Exercise: Collect all lines from the records below that include the word "list".
==============================
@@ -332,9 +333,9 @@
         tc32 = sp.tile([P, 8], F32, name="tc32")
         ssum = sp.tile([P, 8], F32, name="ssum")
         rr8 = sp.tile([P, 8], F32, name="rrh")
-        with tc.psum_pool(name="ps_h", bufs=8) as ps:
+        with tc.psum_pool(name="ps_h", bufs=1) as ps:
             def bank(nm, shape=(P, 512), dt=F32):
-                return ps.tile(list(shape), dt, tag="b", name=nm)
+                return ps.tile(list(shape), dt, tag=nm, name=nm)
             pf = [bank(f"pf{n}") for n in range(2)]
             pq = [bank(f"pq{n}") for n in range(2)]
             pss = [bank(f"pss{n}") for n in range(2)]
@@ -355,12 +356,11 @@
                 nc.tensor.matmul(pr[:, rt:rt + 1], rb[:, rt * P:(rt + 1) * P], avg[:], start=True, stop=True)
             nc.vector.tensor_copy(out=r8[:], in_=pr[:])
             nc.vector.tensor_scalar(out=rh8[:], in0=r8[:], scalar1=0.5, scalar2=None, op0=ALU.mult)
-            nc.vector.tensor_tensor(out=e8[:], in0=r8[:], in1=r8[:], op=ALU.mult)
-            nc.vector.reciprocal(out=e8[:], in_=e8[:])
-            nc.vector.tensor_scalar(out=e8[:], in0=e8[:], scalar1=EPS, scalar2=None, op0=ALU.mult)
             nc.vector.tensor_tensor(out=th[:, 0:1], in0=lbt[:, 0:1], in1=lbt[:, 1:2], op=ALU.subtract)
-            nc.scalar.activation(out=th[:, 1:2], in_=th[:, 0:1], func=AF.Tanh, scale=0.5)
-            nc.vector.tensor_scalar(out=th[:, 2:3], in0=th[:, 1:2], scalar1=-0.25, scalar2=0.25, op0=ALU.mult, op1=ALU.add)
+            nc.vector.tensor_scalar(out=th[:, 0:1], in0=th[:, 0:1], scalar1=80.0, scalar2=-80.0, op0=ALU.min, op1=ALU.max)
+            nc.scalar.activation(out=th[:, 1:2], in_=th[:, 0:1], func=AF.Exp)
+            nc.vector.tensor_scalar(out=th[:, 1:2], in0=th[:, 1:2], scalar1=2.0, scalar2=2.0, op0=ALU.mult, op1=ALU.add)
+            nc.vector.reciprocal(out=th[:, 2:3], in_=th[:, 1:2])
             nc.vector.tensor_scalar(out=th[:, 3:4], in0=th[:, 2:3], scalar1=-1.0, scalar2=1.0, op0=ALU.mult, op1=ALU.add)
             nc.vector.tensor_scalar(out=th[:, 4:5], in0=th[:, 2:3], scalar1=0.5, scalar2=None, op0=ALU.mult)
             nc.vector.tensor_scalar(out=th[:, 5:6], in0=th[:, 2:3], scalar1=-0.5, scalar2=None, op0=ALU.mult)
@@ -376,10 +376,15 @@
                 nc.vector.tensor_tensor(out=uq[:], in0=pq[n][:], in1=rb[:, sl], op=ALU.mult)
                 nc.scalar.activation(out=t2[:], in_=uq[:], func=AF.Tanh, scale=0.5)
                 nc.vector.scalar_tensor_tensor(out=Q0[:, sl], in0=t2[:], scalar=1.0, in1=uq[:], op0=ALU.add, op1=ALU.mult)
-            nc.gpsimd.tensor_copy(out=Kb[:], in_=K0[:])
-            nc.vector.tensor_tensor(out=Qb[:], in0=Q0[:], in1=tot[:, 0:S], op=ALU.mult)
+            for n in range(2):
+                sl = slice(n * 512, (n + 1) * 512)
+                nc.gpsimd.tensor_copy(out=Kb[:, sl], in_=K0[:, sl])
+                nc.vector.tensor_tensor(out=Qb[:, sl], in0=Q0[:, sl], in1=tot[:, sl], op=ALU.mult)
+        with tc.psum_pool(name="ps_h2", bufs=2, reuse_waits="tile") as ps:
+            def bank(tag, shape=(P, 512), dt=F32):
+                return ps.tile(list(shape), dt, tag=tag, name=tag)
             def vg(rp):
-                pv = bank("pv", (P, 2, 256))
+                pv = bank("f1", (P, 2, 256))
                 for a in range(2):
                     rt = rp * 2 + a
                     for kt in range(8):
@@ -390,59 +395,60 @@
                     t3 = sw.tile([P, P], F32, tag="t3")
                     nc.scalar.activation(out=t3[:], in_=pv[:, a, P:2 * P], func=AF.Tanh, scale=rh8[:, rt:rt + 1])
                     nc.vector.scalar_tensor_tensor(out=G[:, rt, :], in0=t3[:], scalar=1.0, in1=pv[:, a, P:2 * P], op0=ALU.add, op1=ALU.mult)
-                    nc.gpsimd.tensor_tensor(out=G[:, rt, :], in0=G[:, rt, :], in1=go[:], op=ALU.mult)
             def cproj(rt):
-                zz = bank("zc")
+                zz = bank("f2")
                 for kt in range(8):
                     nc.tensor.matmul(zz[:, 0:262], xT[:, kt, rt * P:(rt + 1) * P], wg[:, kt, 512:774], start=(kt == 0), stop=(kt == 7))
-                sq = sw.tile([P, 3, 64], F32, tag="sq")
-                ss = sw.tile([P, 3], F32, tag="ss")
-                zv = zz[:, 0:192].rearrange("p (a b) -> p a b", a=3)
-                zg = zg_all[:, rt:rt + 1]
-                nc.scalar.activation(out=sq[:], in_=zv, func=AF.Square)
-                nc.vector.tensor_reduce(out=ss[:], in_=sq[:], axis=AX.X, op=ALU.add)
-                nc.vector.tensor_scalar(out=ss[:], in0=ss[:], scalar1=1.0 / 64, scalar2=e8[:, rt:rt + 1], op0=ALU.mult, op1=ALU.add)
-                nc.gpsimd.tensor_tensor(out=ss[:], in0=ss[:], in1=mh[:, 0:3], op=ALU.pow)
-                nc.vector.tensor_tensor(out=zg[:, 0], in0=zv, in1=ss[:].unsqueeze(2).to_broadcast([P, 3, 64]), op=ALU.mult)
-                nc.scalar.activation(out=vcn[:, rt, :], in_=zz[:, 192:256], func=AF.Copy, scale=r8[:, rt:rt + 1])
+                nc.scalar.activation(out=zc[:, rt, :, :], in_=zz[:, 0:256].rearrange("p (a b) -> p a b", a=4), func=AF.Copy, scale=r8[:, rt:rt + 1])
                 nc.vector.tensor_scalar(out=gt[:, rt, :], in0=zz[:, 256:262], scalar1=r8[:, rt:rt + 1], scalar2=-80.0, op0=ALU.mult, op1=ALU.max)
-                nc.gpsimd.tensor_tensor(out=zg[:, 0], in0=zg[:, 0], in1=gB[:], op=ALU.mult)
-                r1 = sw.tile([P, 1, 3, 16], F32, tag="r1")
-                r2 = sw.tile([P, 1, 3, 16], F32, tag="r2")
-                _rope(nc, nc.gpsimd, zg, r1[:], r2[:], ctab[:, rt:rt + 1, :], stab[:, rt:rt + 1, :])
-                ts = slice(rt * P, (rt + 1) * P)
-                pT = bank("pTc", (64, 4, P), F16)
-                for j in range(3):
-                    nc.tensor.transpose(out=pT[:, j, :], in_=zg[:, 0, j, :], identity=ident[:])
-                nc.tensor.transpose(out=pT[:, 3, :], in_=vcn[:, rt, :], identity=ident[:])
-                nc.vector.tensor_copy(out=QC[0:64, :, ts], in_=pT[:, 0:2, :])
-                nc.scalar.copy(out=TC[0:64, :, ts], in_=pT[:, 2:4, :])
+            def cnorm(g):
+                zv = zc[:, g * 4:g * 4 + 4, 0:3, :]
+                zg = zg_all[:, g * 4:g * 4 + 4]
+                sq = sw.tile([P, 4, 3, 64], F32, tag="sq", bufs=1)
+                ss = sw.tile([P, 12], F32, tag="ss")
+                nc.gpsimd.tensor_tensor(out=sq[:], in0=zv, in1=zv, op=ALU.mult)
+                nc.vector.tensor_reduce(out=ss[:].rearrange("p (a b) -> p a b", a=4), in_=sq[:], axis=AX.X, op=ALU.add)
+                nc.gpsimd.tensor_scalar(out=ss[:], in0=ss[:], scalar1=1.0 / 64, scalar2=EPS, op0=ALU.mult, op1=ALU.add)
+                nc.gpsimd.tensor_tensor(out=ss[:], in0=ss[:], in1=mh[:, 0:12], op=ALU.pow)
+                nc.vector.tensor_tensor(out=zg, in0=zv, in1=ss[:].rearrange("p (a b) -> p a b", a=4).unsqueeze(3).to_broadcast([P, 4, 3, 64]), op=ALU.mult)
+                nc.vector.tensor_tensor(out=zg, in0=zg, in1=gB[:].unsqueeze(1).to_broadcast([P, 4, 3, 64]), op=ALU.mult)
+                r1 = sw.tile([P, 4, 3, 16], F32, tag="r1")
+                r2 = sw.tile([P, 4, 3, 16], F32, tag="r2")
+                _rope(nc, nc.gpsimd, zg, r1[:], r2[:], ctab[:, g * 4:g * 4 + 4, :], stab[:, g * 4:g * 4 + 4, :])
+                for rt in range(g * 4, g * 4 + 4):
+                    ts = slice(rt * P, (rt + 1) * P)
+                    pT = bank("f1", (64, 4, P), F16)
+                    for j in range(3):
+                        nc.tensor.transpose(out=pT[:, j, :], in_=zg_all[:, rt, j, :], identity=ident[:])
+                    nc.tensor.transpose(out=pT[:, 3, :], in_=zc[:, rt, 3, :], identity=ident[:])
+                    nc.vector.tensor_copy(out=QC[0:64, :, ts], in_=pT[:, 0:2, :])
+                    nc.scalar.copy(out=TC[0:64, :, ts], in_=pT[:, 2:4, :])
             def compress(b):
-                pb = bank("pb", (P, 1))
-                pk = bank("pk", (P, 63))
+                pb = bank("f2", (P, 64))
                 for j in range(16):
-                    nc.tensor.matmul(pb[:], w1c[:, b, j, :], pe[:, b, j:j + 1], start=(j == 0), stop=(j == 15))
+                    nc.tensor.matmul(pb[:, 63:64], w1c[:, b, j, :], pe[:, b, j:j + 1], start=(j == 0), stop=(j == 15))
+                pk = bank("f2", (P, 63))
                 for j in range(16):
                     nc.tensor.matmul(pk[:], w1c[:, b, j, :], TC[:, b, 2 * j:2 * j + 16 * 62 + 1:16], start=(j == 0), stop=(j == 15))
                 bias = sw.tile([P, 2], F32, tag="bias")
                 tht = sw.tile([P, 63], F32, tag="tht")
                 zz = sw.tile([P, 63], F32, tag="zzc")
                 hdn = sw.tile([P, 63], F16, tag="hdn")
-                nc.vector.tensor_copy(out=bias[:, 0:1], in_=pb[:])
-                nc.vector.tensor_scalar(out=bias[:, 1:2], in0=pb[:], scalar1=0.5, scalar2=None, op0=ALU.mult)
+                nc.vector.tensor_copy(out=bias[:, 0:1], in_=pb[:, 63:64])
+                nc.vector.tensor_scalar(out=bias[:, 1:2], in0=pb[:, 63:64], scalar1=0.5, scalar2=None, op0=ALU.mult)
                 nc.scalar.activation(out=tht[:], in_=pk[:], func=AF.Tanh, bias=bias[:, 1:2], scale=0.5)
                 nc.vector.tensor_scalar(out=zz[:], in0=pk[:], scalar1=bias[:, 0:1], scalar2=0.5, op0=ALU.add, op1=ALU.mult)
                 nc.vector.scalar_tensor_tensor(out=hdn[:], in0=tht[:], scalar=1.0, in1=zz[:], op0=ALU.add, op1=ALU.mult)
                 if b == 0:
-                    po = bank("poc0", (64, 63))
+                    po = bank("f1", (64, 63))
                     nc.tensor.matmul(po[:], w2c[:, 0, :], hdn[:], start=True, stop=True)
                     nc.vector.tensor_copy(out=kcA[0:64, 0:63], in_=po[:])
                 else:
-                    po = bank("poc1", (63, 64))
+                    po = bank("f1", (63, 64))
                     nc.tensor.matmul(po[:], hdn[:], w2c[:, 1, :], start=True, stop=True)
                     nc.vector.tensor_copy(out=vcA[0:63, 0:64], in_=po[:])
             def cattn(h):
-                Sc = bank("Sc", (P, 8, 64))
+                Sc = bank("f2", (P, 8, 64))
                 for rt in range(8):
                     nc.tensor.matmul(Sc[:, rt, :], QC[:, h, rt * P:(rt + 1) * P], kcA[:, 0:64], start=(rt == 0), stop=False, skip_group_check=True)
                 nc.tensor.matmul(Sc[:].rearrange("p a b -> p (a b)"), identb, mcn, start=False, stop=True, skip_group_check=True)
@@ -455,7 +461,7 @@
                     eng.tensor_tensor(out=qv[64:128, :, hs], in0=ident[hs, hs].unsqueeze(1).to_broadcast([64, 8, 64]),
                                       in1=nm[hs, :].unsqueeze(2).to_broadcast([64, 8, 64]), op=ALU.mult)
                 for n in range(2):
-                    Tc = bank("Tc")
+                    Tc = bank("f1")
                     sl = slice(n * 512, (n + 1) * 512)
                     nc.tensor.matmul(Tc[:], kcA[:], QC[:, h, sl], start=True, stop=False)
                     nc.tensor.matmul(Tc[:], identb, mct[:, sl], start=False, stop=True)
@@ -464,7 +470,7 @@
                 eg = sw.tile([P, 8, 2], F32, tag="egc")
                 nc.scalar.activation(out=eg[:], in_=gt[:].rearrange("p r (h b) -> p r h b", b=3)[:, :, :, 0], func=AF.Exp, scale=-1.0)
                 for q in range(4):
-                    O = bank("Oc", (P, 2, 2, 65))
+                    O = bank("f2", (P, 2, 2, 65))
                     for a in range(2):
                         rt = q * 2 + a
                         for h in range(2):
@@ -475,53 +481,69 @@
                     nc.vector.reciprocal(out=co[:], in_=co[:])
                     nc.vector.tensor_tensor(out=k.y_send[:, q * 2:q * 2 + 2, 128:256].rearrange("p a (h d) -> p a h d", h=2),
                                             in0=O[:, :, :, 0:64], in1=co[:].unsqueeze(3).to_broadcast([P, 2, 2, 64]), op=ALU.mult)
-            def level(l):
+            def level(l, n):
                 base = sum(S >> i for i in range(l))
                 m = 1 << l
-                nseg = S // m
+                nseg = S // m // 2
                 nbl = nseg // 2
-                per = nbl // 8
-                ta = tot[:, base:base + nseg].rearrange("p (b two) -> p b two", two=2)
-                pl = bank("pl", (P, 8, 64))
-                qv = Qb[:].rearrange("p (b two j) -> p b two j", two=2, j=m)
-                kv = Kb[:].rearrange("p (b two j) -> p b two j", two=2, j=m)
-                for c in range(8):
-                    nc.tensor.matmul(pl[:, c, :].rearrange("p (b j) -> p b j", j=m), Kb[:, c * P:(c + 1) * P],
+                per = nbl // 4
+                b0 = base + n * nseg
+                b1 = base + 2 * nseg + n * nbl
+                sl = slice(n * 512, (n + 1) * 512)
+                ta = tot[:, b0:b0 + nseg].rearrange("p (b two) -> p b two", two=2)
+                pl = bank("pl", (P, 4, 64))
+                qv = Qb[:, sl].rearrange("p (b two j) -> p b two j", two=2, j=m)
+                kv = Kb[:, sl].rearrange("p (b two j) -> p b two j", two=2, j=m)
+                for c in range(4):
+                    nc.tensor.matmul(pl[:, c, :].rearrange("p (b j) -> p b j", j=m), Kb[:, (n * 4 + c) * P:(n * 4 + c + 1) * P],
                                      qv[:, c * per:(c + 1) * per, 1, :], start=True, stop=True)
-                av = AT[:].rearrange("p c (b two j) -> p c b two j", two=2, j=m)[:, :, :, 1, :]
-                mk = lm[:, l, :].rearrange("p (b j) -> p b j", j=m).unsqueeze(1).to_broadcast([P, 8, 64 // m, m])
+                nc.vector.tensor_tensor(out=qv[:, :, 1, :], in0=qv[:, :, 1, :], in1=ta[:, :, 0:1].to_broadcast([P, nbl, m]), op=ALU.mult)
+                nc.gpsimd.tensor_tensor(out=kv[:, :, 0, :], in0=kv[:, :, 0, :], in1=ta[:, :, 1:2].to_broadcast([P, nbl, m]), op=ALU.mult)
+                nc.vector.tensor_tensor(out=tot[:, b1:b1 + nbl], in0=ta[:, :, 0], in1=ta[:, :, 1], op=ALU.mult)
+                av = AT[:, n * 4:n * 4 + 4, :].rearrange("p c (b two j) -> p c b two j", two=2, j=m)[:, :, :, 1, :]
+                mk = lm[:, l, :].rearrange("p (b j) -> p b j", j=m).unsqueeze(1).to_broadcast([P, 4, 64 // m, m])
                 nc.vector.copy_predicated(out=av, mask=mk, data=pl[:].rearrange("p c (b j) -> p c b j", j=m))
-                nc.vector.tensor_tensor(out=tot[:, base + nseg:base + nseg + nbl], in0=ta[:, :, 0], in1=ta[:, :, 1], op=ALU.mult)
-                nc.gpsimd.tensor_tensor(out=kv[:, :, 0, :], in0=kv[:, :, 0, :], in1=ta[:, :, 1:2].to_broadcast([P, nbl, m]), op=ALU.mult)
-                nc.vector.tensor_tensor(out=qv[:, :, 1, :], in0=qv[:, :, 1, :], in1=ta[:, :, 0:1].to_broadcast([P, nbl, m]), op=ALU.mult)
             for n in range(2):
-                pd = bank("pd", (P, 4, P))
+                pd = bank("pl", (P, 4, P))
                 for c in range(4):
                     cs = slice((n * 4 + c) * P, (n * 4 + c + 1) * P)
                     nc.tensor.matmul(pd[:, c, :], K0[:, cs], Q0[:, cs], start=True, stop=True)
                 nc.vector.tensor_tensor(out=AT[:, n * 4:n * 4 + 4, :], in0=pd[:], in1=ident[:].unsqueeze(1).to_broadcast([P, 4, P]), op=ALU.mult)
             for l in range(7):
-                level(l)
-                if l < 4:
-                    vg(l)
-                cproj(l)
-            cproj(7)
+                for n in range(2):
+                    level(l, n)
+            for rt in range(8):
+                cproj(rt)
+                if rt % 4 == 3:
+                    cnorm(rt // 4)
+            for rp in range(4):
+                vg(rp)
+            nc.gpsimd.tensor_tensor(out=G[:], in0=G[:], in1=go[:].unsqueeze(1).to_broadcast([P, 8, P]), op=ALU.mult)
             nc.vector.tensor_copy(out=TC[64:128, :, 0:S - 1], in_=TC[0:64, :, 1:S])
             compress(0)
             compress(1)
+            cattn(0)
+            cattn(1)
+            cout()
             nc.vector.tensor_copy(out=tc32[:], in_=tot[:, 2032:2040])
==============================
Answer to this problem:
-                return ps.tile(list(shape), dt, tag="b", name=nm)
+                return ps.tile(list(shape), dt, tag=nm, name=nm)
+                return ps.tile(list(shape), dt, tag=tag, name=tag)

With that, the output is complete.